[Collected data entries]

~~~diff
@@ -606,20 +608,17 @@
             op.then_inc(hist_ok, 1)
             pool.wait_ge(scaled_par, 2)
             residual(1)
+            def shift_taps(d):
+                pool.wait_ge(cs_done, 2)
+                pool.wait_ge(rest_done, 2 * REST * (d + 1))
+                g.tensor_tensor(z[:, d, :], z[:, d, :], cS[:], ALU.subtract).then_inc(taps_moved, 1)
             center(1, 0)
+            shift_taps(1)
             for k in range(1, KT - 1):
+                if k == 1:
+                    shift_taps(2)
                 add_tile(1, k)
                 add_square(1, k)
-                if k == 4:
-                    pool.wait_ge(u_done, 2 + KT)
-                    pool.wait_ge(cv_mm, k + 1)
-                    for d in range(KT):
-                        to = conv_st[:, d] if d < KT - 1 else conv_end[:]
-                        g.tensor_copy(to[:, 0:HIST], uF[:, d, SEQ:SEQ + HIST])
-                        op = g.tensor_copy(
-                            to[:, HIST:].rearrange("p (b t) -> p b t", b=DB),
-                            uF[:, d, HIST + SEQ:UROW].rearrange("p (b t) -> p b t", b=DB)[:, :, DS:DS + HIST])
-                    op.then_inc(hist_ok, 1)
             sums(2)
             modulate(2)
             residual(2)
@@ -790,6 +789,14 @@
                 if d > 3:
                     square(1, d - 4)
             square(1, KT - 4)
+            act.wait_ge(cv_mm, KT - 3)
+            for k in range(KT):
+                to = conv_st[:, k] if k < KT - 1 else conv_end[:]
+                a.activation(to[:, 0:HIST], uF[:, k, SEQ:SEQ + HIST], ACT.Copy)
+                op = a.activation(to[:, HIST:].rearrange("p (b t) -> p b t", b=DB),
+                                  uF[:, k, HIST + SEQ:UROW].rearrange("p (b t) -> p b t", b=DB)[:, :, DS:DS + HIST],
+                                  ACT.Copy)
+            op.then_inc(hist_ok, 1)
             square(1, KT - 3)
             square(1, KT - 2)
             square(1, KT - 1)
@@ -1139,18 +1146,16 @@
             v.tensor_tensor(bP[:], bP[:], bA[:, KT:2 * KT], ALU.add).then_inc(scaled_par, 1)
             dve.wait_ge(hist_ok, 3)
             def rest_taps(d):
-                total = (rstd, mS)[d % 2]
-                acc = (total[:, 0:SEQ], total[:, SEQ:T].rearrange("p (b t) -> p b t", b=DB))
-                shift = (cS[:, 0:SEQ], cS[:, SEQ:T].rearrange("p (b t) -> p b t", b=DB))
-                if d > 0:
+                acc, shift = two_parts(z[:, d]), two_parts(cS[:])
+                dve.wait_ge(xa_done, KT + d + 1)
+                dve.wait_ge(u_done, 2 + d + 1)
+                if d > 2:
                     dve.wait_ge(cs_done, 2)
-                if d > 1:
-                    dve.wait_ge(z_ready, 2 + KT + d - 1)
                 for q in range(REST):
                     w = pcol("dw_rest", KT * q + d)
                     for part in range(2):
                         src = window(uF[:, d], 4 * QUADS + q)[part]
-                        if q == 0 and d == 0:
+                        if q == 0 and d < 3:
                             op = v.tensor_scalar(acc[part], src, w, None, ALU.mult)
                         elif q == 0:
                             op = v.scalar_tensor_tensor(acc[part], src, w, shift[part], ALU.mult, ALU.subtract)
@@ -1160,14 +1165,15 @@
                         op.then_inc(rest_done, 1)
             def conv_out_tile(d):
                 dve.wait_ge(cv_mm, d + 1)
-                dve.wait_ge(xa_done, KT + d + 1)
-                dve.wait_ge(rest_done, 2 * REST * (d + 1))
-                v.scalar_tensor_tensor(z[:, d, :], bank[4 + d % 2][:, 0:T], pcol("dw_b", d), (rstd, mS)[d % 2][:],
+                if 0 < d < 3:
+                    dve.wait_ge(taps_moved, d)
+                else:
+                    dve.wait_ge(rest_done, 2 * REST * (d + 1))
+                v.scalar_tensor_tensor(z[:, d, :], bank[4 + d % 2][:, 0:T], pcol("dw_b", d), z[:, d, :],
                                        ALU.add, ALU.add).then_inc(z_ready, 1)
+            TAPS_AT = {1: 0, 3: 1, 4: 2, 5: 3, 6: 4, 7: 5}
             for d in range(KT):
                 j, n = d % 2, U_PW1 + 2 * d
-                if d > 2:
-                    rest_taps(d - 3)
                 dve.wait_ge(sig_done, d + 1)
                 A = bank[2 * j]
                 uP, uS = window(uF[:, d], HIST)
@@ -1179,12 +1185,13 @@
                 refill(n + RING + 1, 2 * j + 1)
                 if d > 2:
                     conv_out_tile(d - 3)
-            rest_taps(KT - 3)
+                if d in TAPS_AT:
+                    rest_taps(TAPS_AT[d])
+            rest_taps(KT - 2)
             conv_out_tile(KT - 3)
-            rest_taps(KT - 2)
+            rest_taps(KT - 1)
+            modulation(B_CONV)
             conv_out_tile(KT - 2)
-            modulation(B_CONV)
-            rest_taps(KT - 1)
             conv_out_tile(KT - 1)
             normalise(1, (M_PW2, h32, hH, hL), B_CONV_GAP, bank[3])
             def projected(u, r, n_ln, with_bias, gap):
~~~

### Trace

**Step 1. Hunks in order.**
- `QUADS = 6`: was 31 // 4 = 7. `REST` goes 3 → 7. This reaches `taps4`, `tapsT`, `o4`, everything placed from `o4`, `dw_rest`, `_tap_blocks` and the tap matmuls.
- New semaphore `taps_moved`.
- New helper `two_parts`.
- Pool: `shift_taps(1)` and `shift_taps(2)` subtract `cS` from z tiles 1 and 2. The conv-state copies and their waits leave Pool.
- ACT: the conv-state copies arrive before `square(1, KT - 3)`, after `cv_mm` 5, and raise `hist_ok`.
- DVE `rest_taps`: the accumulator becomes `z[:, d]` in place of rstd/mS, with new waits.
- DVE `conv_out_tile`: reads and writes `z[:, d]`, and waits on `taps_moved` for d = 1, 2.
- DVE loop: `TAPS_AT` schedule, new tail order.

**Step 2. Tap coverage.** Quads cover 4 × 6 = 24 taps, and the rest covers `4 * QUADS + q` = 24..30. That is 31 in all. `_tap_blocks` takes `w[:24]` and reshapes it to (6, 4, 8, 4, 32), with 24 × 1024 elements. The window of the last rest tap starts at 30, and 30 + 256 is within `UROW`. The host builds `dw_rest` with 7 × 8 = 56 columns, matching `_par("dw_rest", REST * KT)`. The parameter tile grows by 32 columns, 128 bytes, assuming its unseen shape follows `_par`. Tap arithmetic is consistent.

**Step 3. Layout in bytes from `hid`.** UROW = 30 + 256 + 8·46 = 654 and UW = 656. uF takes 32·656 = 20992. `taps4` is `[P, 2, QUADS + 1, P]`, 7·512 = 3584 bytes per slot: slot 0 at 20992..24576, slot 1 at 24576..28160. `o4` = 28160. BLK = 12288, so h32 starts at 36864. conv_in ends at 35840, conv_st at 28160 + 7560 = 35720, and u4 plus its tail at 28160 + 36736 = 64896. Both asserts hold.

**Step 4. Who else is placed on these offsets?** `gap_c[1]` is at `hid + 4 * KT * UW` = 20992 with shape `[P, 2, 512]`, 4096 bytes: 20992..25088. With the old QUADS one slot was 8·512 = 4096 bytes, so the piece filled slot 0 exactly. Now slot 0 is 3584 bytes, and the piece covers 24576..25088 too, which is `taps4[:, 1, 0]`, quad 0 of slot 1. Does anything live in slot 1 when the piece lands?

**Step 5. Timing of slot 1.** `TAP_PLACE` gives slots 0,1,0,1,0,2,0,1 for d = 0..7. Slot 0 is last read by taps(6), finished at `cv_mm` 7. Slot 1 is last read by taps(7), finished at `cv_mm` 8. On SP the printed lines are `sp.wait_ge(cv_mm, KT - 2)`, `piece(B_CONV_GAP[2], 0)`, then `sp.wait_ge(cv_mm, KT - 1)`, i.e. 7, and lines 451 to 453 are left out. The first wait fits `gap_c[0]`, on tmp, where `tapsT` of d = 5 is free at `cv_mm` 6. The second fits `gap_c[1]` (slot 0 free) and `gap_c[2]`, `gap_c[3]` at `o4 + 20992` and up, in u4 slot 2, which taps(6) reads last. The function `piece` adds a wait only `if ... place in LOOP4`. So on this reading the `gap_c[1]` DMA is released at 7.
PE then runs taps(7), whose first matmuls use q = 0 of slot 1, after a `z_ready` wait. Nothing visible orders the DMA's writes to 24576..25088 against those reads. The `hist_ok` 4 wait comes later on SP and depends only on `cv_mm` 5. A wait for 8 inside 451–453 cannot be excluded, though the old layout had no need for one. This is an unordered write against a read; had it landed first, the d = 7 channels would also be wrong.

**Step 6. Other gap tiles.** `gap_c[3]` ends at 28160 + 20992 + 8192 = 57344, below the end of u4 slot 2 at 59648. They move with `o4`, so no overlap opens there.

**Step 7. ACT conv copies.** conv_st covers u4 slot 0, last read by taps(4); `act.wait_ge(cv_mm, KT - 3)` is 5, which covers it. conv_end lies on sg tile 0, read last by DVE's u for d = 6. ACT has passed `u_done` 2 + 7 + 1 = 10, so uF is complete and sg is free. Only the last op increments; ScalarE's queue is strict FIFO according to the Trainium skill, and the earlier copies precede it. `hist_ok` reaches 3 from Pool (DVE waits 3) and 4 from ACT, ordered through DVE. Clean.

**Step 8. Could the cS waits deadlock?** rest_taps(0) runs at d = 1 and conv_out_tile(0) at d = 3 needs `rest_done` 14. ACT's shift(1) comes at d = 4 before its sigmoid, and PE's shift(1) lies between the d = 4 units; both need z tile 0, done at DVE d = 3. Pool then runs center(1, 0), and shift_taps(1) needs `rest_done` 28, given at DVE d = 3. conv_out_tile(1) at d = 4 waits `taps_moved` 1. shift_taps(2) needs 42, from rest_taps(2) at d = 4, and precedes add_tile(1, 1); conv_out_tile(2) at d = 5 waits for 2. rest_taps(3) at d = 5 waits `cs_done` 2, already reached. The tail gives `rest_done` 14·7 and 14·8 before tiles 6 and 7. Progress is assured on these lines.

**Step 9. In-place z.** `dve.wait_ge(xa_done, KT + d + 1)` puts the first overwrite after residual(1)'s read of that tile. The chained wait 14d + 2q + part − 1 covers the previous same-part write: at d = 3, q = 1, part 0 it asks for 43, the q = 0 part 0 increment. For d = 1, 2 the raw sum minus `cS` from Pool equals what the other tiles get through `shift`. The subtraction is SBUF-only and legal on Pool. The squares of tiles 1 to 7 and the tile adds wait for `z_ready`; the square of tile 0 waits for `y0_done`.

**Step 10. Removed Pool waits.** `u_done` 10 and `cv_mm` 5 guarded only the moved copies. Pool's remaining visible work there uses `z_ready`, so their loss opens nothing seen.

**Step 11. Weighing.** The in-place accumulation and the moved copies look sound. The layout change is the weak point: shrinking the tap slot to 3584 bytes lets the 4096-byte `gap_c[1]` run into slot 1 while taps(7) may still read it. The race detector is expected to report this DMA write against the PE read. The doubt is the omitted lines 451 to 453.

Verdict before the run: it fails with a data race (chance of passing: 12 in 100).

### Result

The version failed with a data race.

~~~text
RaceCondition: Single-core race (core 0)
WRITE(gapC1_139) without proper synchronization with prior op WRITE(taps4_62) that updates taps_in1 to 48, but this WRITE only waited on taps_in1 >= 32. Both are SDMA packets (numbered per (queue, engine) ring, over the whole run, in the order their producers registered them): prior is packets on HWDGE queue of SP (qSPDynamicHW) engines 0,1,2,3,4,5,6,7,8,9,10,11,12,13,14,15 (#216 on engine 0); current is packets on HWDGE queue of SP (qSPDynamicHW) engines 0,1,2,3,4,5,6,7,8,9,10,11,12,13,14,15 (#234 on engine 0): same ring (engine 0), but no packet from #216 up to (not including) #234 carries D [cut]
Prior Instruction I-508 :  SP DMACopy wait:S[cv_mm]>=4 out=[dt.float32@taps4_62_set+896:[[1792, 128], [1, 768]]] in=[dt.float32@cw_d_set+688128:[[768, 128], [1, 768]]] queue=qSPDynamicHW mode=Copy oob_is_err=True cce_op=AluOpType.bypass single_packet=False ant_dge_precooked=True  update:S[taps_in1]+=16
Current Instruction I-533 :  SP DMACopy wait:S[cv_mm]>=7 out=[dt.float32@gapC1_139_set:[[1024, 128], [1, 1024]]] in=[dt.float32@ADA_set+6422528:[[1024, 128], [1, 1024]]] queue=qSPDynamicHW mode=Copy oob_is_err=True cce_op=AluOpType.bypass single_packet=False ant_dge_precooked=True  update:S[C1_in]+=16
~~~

WHAT YOU SHOULD DO
All lines above with the word "True" need to be reported.

TASK RESULT
Prior Instruction I-508 :  SP DMACopy wait:S[cv_mm]>=4 out=[dt.float32@taps4_62_set+896:[[1792, 128], [1, 768]]] in=[dt.float32@cw_d_set+688128:[[768, 128], [1, 768]]] queue=qSPDynamicHW mode=Copy oob_is_err=True cce_op=AluOpType.bypass single_packet=False ant_dge_precooked=True  update:S[taps_in1]+=16
Current Instruction I-533 :  SP DMACopy wait:S[cv_mm]>=7 out=[dt.float32@gapC1_139_set:[[1024, 128], [1, 1024]]] in=[dt.float32@ADA_set+6422528:[[1024, 128], [1, 1024]]] queue=qSPDynamicHW mode=Copy oob_is_err=True cce_op=AluOpType.bypass single_packet=False ant_dge_precooked=True  update:S[C1_in]+=16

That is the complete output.